(Data shown)

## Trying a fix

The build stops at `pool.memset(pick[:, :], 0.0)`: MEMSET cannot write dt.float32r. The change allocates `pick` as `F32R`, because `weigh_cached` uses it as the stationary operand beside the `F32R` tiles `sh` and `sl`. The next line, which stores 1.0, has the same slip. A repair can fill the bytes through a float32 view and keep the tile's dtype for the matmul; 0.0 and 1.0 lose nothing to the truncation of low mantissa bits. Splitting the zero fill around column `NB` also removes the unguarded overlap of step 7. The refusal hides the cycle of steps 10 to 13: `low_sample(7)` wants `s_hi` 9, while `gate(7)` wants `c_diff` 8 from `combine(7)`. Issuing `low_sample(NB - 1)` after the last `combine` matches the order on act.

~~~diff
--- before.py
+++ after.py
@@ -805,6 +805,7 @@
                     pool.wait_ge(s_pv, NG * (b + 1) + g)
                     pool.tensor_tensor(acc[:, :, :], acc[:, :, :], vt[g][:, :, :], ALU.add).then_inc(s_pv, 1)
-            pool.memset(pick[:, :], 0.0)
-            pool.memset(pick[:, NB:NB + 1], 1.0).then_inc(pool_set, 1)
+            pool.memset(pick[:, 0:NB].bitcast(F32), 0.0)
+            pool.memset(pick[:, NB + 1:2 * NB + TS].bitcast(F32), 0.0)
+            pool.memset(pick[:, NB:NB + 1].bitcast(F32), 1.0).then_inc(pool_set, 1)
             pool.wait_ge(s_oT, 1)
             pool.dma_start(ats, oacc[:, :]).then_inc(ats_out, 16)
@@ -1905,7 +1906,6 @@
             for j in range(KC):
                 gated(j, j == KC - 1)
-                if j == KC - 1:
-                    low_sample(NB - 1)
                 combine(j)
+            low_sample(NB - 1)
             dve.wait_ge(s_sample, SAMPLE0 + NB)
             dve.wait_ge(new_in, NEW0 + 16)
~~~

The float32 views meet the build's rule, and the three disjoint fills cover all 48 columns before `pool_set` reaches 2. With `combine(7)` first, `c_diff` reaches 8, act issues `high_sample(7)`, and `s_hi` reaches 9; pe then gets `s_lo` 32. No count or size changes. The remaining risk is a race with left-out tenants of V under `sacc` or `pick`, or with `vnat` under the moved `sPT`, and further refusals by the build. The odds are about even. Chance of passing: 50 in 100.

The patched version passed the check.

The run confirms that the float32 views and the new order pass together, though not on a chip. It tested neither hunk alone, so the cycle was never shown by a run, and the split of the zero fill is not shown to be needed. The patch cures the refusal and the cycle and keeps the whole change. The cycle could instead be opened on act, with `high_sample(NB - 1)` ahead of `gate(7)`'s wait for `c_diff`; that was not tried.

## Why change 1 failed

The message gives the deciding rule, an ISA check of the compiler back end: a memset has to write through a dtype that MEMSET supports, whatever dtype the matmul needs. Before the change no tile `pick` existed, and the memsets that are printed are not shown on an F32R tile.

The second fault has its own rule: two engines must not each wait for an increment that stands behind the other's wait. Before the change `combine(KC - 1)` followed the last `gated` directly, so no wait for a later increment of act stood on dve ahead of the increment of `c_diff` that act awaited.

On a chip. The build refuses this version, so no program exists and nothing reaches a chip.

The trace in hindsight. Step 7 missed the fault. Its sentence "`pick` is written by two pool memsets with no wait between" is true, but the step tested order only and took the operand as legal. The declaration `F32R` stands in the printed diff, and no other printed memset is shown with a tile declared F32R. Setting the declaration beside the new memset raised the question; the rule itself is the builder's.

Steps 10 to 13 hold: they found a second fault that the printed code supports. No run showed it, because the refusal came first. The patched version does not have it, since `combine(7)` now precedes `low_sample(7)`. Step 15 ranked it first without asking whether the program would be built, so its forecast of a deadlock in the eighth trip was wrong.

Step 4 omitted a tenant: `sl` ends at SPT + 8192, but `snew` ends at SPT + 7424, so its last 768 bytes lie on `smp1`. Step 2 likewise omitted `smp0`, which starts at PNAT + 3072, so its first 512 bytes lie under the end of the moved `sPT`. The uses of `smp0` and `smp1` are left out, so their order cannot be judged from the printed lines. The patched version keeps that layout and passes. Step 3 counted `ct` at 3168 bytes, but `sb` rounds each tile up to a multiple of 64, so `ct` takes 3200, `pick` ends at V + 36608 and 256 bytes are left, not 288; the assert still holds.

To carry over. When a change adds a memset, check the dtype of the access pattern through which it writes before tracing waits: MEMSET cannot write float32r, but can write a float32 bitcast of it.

(End Data shown)

### [Task requirements]
Gather each line in the entries above where the string "bitcast" is found.

### [Task result]
+            pool.memset(pick[:, 0:NB].bitcast(F32), 0.0)
+            pool.memset(pick[:, NB + 1:2 * NB + TS].bitcast(F32), 0.0)
+            pool.memset(pick[:, NB:NB + 1].bitcast(F32), 1.0).then_inc(pool_set, 1)
To carry over. When a change adds a memset, check the dtype of the access pattern through which it writes before tracing waits: MEMSET cannot write float32r, but can write a float32 bitcast of it.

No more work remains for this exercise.